**Records drawn from a dataset:**

=== Begin Enclosure ===

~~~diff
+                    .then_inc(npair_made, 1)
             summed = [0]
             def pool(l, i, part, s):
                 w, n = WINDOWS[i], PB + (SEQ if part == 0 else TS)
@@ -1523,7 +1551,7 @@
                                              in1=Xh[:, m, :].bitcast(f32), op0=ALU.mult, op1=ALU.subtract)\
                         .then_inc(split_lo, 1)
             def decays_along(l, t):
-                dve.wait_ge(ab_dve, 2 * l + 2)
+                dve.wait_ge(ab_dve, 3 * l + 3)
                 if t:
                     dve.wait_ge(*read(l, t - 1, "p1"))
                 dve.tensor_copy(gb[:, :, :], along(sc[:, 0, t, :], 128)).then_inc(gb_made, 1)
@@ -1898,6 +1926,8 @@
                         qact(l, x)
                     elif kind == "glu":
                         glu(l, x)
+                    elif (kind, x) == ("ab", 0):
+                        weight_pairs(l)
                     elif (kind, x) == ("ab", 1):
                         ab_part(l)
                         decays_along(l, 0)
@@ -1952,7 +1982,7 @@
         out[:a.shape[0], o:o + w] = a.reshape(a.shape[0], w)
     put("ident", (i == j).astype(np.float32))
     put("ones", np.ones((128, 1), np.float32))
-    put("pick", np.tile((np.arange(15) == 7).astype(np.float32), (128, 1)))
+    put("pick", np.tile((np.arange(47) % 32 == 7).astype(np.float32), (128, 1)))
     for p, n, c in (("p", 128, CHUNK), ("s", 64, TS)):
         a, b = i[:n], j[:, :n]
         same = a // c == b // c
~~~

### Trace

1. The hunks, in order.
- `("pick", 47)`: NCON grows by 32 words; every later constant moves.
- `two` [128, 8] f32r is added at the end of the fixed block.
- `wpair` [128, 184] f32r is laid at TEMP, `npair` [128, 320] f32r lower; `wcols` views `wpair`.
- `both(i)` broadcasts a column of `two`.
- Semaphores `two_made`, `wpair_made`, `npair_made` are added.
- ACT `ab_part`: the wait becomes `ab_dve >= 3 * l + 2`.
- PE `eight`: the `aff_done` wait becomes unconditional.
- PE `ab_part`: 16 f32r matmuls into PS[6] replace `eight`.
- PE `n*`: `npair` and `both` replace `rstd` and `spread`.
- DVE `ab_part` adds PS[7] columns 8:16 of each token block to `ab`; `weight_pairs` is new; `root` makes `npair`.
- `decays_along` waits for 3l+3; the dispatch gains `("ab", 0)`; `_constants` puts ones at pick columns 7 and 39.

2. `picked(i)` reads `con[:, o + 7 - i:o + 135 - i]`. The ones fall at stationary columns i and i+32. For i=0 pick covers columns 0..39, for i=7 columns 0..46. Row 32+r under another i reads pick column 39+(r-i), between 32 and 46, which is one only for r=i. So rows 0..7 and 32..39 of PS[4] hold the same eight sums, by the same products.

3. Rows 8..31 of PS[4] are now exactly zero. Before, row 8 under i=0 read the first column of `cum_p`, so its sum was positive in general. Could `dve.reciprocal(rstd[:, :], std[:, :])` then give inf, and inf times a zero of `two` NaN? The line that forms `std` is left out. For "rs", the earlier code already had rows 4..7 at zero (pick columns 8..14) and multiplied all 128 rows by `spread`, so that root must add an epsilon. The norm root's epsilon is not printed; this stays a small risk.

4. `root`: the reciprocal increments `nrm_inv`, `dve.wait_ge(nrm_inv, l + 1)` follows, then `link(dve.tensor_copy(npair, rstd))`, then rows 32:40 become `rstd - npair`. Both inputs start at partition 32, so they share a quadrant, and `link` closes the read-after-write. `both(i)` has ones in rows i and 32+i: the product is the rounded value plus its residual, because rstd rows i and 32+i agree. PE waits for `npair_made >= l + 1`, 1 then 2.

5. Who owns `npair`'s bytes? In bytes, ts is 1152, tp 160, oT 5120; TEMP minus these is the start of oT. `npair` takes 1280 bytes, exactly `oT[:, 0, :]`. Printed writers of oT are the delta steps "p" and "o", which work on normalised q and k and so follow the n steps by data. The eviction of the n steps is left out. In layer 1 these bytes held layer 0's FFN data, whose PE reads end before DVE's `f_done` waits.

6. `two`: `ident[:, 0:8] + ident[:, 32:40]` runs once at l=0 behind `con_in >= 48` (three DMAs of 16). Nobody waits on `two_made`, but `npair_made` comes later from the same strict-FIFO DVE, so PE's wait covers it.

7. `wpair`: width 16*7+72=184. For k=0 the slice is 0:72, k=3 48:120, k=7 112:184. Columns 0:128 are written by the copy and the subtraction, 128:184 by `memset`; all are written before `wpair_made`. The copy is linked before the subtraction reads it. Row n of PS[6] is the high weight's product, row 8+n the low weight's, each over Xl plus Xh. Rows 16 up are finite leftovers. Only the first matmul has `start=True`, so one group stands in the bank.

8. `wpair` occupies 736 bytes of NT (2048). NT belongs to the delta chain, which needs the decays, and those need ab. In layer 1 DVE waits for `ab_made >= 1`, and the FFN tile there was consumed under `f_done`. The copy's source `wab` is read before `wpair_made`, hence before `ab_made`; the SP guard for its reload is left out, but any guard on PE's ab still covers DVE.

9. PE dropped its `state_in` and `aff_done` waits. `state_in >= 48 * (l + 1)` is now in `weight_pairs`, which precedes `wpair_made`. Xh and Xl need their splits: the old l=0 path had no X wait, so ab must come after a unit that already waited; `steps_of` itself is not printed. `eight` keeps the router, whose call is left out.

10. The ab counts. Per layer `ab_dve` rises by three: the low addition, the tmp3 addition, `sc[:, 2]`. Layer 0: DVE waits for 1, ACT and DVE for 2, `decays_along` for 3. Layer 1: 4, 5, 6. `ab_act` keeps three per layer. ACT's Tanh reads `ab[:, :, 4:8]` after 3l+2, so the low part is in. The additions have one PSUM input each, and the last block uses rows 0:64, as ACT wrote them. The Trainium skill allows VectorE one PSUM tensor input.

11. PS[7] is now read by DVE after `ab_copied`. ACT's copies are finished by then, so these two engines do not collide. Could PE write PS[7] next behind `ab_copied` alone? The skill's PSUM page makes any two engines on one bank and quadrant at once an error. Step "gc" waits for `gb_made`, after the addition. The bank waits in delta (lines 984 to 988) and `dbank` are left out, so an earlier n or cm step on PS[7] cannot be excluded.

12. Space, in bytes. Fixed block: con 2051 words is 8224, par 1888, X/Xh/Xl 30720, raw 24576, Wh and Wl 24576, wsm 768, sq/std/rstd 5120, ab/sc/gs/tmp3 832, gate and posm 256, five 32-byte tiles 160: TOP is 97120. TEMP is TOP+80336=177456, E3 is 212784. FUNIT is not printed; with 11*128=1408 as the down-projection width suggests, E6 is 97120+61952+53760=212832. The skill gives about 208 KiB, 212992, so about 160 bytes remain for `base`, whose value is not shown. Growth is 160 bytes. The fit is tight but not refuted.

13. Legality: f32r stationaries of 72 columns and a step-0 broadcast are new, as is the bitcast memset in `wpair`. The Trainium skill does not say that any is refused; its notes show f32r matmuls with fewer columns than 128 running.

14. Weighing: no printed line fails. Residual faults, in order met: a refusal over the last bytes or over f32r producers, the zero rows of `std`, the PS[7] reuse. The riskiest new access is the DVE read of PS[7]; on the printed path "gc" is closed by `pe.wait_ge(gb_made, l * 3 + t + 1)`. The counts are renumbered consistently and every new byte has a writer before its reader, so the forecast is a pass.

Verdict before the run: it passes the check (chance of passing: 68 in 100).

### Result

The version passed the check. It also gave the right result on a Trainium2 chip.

=== End Enclosure ===

**Work instructions:** Each line above is to be reproduced exactly.

**Task answer:**
~~~diff
+                    .then_inc(npair_made, 1)
             summed = [0]
             def pool(l, i, part, s):
                 w, n = WINDOWS[i], PB + (SEQ if part == 0 else TS)
@@ -1523,7 +1551,7 @@
                                              in1=Xh[:, m, :].bitcast(f32), op0=ALU.mult, op1=ALU.subtract)\
                         .then_inc(split_lo, 1)
             def decays_along(l, t):
-                dve.wait_ge(ab_dve, 2 * l + 2)
+                dve.wait_ge(ab_dve, 3 * l + 3)
                 if t:
                     dve.wait_ge(*read(l, t - 1, "p1"))
                 dve.tensor_copy(gb[:, :, :], along(sc[:, 0, t, :], 128)).then_inc(gb_made, 1)
@@ -1898,6 +1926,8 @@
                         qact(l, x)
                     elif kind == "glu":
                         glu(l, x)
+                    elif (kind, x) == ("ab", 0):
+                        weight_pairs(l)
                     elif (kind, x) == ("ab", 1):
                         ab_part(l)
                         decays_along(l, 0)
@@ -1952,7 +1982,7 @@
         out[:a.shape[0], o:o + w] = a.reshape(a.shape[0], w)
     put("ident", (i == j).astype(np.float32))
     put("ones", np.ones((128, 1), np.float32))
-    put("pick", np.tile((np.arange(15) == 7).astype(np.float32), (128, 1)))
+    put("pick", np.tile((np.arange(47) % 32 == 7).astype(np.float32), (128, 1)))
     for p, n, c in (("p", 128, CHUNK), ("s", 64, TS)):
         a, b = i[:n], j[:, :n]
         same = a // c == b // c
~~~

### Trace

1. The hunks, in order.
- `("pick", 47)`: NCON grows by 32 words; every later constant moves.
- `two` [128, 8] f32r is added at the end of the fixed block.
- `wpair` [128, 184] f32r is laid at TEMP, `npair` [128, 320] f32r lower; `wcols` views `wpair`.
- `both(i)` broadcasts a column of `two`.
- Semaphores `two_made`, `wpair_made`, `npair_made` are added.
- ACT `ab_part`: the wait becomes `ab_dve >= 3 * l + 2`.
- PE `eight`: the `aff_done` wait becomes unconditional.
- PE `ab_part`: 16 f32r matmuls into PS[6] replace `eight`.
- PE `n*`: `npair` and `both` replace `rstd` and `spread`.
- DVE `ab_part` adds PS[7] columns 8:16 of each token block to `ab`; `weight_pairs` is new; `root` makes `npair`.
- `decays_along` waits for 3l+3; the dispatch gains `("ab", 0)`; `_constants` puts ones at pick columns 7 and 39.

2. `picked(i)` reads `con[:, o + 7 - i:o + 135 - i]`. The ones fall at stationary columns i and i+32. For i=0 pick covers columns 0..39, for i=7 columns 0..46. Row 32+r under another i reads pick column 39+(r-i), between 32 and 46, which is one only for r=i. So rows 0..7 and 32..39 of PS[4] hold the same eight sums, by the same products.

3. Rows 8..31 of PS[4] are now exactly zero. Before, row 8 under i=0 read the first column of `cum_p`, so its sum was positive in general. Could `dve.reciprocal(rstd[:, :], std[:, :])` then give inf, and inf times a zero of `two` NaN? The line that forms `std` is left out. For "rs", the earlier code already had rows 4..7 at zero (pick columns 8..14) and multiplied all 128 rows by `spread`, so that root must add an epsilon. The norm root's epsilon is not printed; this stays a small risk.

4. `root`: the reciprocal increments `nrm_inv`, `dve.wait_ge(nrm_inv, l + 1)` follows, then `link(dve.tensor_copy(npair, rstd))`, then rows 32:40 become `rstd - npair`. Both inputs start at partition 32, so they share a quadrant, and `link` closes the read-after-write. `both(i)` has ones in rows i and 32+i: the product is the rounded value plus its residual, because rstd rows i and 32+i agree. PE waits for `npair_made >= l + 1`, 1 then 2.

5. Who owns `npair`'s bytes? In bytes, ts is 1152, tp 160, oT 5120; TEMP minus these is the start of oT. `npair` takes 1280 bytes, exactly `oT[:, 0, :]`. Printed writers of oT are the delta steps "p" and "o", which work on normalised q and k and so follow the n steps by data. The eviction of the n steps is left out. In layer 1 these bytes held layer 0's FFN data, whose PE reads end before DVE's `f_done` waits.

6. `two`: `ident[:, 0:8] + ident[:, 32:40]` runs once at l=0 behind `con_in >= 48` (three DMAs of 16). Nobody waits on `two_made`, but `npair_made` comes later from the same strict-FIFO DVE, so PE's wait covers it.

7. `wpair`: width 16*7+72=184. For k=0 the slice is 0:72, k=3 48:120, k=7 112:184. Columns 0:128 are written by the copy and the subtraction, 128:184 by `memset`; all are written before `wpair_made`. The copy is linked before the subtraction reads it. Row n of PS[6] is the high weight's product, row 8+n the low weight's, each over Xl plus Xh. Rows 16 up are finite leftovers. Only the first matmul has `start=True`, so one group stands in the bank.

8. `wpair` occupies 736 bytes of NT (2048). NT belongs to the delta chain, which needs the decays, and those need ab. In layer 1 DVE waits for `ab_made >= 1`, and the FFN tile there was consumed under `f_done`. The copy's source `wab` is read before `wpair_made`, hence before `ab_made`; the SP guard for its reload is left out, but any guard on PE's ab still covers DVE.

9. PE dropped its `state_in` and `aff_done` waits. `state_in >= 48 * (l + 1)` is now in `weight_pairs`, which precedes `wpair_made`. Xh and Xl need their splits: the old l=0 path had no X wait, so ab must come after a unit that already waited; `steps_of` itself is not printed. `eight` keeps the router, whose call is left out.

10. The ab counts. Per layer `ab_dve` rises by three: the low addition, the tmp3 addition, `sc[:, 2]`. Layer 0: DVE waits for 1, ACT and DVE for 2, `decays_along` for 3. Layer 1: 4, 5, 6. `ab_act` keeps three per layer. ACT's Tanh reads `ab[:, :, 4:8]` after 3l+2, so the low part is in. The additions have one PSUM input each, and the last block uses rows 0:64, as ACT wrote them. The Trainium skill allows VectorE one PSUM tensor input.

11. PS[7] is now read by DVE after `ab_copied`. ACT's copies are finished by then, so these two engines do not collide. Could PE write PS[7] next behind `ab_copied` alone? The skill's PSUM page makes any two engines on one bank and quadrant at once an error. Step "gc" waits for `gb_made`, after the addition. The bank waits in delta (lines 984 to 988) and `dbank` are left out, so an earlier n or cm step on PS[7] cannot be excluded.

12. Space, in bytes. Fixed block: con 2051 words is 8224, par 1888, X/Xh/Xl 30720, raw 24576, Wh and Wl 24576, wsm 768, sq/std/rstd 5120, ab/sc/gs/tmp3 832, gate and posm 256, five 32-byte tiles 160: TOP is 97120. TEMP is TOP+80336=177456, E3 is 212784. FUNIT is not printed; with 11*128=1408 as the down-projection width suggests, E6 is 97120+61952+53760=212832. The skill gives about 208 KiB, 212992, so about 160 bytes remain for `base`, whose value is not shown. Growth is 160 bytes. The fit is tight but not refuted.

13. Legality: f32r stationaries of 72 columns and a step-0 broadcast are new, as is the bitcast memset in `wpair`. The Trainium skill does not say that any is refused; its notes show f32r matmuls with fewer columns than 128 running.

14. Weighing: no printed line fails. Residual faults, in order met: a refusal over the last bytes or over f32r producers, the zero rows of `std`, the PS[7] reuse. The riskiest new access is the DVE read of PS[7]; on the printed path "gc" is closed by `pe.wait_ge(gb_made, l * 3 + t + 1)`. The counts are renumbered consistently and every new byte has a writer before its reader, so the forecast is a pass.

Verdict before the run: it passes the check (chance of passing: 68 in 100).

### Result

The version passed the check. It also gave the right result on a Trainium2 chip.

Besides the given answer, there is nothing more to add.